Problem to solve - The required output is the line containing "concourse.bass_interp.WorkerFailure: Worker process" followed by every later line through the end of the data, all reproduced exactly.

Source data -
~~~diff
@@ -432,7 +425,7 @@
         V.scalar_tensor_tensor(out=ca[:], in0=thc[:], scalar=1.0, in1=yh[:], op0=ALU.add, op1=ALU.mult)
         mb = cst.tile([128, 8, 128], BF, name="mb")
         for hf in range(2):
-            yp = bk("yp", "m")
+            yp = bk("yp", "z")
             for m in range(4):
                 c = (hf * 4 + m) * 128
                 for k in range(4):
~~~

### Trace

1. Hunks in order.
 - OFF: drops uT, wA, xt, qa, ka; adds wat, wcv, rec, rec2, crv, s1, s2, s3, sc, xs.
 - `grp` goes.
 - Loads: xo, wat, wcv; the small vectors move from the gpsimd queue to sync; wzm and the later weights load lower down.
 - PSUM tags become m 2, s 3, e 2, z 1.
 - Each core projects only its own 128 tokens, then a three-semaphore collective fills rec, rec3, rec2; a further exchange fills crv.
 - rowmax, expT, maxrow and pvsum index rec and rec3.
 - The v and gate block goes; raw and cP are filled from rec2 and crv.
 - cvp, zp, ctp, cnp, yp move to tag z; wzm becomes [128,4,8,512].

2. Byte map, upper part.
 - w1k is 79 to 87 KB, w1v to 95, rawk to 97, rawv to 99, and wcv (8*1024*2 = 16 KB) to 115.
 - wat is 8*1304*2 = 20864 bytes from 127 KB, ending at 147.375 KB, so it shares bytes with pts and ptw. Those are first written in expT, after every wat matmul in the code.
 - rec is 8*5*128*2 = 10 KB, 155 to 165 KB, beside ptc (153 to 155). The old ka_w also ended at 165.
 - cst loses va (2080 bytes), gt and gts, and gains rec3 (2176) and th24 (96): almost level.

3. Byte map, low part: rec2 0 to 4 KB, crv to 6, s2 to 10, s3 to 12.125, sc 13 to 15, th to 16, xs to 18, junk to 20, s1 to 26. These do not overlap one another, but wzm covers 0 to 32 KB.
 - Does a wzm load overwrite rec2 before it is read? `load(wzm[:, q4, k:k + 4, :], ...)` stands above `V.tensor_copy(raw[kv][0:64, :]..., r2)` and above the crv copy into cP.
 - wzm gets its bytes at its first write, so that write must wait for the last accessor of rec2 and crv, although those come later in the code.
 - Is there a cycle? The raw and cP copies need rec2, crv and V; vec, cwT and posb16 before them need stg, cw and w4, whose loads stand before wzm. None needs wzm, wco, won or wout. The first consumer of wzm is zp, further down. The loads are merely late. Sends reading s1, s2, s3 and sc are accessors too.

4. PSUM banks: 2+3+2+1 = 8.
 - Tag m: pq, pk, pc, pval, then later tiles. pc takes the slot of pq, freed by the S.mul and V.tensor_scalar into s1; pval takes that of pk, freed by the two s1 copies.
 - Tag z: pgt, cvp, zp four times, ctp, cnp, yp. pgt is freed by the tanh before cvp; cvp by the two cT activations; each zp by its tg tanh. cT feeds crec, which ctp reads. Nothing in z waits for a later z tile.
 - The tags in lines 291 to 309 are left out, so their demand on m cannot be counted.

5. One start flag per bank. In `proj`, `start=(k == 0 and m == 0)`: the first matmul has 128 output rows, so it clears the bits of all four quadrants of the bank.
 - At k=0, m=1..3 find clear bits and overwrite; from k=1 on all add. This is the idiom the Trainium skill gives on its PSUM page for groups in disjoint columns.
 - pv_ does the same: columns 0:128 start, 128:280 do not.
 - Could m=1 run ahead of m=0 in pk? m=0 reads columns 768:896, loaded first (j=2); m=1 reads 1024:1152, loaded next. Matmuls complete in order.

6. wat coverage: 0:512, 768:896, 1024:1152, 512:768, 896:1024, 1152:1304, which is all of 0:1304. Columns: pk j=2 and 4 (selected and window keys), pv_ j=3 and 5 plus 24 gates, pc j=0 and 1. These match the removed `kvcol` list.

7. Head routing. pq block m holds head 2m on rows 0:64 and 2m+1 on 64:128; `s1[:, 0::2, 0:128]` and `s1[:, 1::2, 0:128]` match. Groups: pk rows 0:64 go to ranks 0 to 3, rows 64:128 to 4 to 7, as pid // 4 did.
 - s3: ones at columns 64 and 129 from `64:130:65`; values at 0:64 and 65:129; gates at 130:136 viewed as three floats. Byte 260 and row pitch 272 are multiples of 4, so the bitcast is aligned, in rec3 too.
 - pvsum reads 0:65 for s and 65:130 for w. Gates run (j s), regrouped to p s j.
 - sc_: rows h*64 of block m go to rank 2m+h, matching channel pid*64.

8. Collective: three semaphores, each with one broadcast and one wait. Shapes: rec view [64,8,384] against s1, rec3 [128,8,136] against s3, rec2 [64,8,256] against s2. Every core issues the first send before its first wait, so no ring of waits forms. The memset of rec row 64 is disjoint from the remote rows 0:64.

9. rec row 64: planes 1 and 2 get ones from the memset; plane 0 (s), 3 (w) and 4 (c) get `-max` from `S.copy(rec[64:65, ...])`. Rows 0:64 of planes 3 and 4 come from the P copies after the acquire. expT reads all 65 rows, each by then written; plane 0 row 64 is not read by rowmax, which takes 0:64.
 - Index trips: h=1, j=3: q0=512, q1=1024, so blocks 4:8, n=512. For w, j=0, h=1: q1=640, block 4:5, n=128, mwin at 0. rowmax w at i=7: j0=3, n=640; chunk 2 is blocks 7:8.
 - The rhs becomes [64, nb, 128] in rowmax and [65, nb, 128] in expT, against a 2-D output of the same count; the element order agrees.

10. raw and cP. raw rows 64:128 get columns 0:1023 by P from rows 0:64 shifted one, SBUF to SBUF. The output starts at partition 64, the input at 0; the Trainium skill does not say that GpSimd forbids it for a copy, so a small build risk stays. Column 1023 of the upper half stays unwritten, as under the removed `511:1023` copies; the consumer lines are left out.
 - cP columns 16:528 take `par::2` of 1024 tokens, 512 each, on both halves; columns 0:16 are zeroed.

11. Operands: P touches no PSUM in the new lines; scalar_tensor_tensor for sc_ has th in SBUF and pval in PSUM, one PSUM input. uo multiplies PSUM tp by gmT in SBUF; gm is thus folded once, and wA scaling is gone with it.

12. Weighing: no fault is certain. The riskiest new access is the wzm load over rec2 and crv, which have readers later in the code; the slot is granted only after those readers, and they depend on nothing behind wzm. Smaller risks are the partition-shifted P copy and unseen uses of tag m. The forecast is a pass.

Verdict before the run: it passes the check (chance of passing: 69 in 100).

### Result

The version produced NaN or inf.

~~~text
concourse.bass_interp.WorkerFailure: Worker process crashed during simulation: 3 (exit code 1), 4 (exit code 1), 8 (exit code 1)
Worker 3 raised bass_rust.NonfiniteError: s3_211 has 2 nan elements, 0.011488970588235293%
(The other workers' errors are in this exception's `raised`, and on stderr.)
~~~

Output of the exercise -
concourse.bass_interp.WorkerFailure: Worker process crashed during simulation: 3 (exit code 1), 4 (exit code 1), 8 (exit code 1)
Worker 3 raised bass_rust.NonfiniteError: s3_211 has 2 nan elements, 0.011488970588235293%
(The other workers' errors are in this exception's `raised`, and on stderr.)
~~~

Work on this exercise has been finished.